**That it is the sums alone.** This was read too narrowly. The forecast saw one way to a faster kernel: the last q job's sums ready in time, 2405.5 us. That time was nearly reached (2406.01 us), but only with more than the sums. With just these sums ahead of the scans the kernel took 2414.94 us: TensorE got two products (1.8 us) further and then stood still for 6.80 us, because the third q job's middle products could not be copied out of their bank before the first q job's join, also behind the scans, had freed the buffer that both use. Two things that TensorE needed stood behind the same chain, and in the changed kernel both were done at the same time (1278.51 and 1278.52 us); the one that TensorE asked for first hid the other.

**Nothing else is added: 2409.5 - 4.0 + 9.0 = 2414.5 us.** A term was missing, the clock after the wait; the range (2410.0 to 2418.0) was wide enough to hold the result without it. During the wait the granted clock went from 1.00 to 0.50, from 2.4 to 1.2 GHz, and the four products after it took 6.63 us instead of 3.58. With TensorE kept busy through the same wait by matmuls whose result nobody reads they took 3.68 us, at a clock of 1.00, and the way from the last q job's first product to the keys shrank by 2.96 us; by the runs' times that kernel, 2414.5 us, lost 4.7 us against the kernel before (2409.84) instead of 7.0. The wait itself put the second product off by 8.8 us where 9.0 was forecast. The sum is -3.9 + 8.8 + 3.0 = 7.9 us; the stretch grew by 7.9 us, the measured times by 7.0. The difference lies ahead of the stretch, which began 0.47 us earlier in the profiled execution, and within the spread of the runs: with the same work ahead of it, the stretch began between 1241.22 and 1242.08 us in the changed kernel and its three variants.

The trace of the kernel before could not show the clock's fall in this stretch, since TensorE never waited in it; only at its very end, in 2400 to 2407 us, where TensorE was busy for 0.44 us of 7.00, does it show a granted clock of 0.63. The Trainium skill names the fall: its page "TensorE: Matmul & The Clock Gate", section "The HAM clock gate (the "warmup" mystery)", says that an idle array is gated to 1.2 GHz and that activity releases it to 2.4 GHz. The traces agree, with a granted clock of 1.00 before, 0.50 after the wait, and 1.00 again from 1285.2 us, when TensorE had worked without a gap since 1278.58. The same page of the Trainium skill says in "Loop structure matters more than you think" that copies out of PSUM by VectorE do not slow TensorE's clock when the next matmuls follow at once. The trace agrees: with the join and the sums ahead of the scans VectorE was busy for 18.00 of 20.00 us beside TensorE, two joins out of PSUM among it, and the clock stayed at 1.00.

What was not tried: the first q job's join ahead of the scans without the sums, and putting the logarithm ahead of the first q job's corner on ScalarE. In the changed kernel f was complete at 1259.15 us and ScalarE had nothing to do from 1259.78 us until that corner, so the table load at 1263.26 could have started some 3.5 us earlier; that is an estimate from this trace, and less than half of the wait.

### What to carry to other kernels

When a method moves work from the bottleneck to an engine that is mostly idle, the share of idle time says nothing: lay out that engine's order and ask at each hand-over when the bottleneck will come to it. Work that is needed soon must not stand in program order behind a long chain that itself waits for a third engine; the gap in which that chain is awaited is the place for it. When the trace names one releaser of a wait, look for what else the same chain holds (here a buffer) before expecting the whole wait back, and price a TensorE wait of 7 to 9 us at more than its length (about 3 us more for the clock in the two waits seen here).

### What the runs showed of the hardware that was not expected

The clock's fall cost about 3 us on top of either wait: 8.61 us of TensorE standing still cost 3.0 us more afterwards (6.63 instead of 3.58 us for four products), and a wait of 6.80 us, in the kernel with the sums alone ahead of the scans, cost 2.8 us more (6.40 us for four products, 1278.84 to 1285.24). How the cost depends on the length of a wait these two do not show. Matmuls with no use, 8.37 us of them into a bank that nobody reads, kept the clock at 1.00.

- - - - -

- Problem requirements -
Each record must be reproduced exactly. Keep every one.

- Task output -
**That it is the sums alone.** This was read too narrowly. The forecast saw one way to a faster kernel: the last q job's sums ready in time, 2405.5 us. That time was nearly reached (2406.01 us), but only with more than the sums. With just these sums ahead of the scans the kernel took 2414.94 us: TensorE got two products (1.8 us) further and then stood still for 6.80 us, because the third q job's middle products could not be copied out of their bank before the first q job's join, also behind the scans, had freed the buffer that both use. Two things that TensorE needed stood behind the same chain, and in the changed kernel both were done at the same time (1278.51 and 1278.52 us); the one that TensorE asked for first hid the other.

**Nothing else is added: 2409.5 - 4.0 + 9.0 = 2414.5 us.** A term was missing, the clock after the wait; the range (2410.0 to 2418.0) was wide enough to hold the result without it. During the wait the granted clock went from 1.00 to 0.50, from 2.4 to 1.2 GHz, and the four products after it took 6.63 us instead of 3.58. With TensorE kept busy through the same wait by matmuls whose result nobody reads they took 3.68 us, at a clock of 1.00, and the way from the last q job's first product to the keys shrank by 2.96 us; by the runs' times that kernel, 2414.5 us, lost 4.7 us against the kernel before (2409.84) instead of 7.0. The wait itself put the second product off by 8.8 us where 9.0 was forecast. The sum is -3.9 + 8.8 + 3.0 = 7.9 us; the stretch grew by 7.9 us, the measured times by 7.0. The difference lies ahead of the stretch, which began 0.47 us earlier in the profiled execution, and within the spread of the runs: with the same work ahead of it, the stretch began between 1241.22 and 1242.08 us in the changed kernel and its three variants.

The trace of the kernel before could not show the clock's fall in this stretch, since TensorE never waited in it; only at its very end, in 2400 to 2407 us, where TensorE was busy for 0.44 us of 7.00, does it show a granted clock of 0.63. The Trainium skill names the fall: its page "TensorE: Matmul & The Clock Gate", section "The HAM clock gate (the "warmup" mystery)", says that an idle array is gated to 1.2 GHz and that activity releases it to 2.4 GHz. The traces agree, with a granted clock of 1.00 before, 0.50 after the wait, and 1.00 again from 1285.2 us, when TensorE had worked without a gap since 1278.58. The same page of the Trainium skill says in "Loop structure matters more than you think" that copies out of PSUM by VectorE do not slow TensorE's clock when the next matmuls follow at once. The trace agrees: with the join and the sums ahead of the scans VectorE was busy for 18.00 of 20.00 us beside TensorE, two joins out of PSUM among it, and the clock stayed at 1.00.

What was not tried: the first q job's join ahead of the scans without the sums, and putting the logarithm ahead of the first q job's corner on ScalarE. In the changed kernel f was complete at 1259.15 us and ScalarE had nothing to do from 1259.78 us until that corner, so the table load at 1263.26 could have started some 3.5 us earlier; that is an estimate from this trace, and less than half of the wait.

### What to carry to other kernels

When a method moves work from the bottleneck to an engine that is mostly idle, the share of idle time says nothing: lay out that engine's order and ask at each hand-over when the bottleneck will come to it. Work that is needed soon must not stand in program order behind a long chain that itself waits for a third engine; the gap in which that chain is awaited is the place for it. When the trace names one releaser of a wait, look for what else the same chain holds (here a buffer) before expecting the whole wait back, and price a TensorE wait of 7 to 9 us at more than its length (about 3 us more for the clock in the two waits seen here).

### What the runs showed of the hardware that was not expected

The clock's fall cost about 3 us on top of either wait: 8.61 us of TensorE standing still cost 3.0 us more afterwards (6.63 instead of 3.58 us for four products), and a wait of 6.80 us, in the kernel with the sums alone ahead of the scans, cost 2.8 us more (6.40 us for four products, 1278.84 to 1285.24). How the cost depends on the length of a wait these two do not show. Matmuls with no use, 8.37 us of them into a bank that nobody reads, kept the clock at 1.00.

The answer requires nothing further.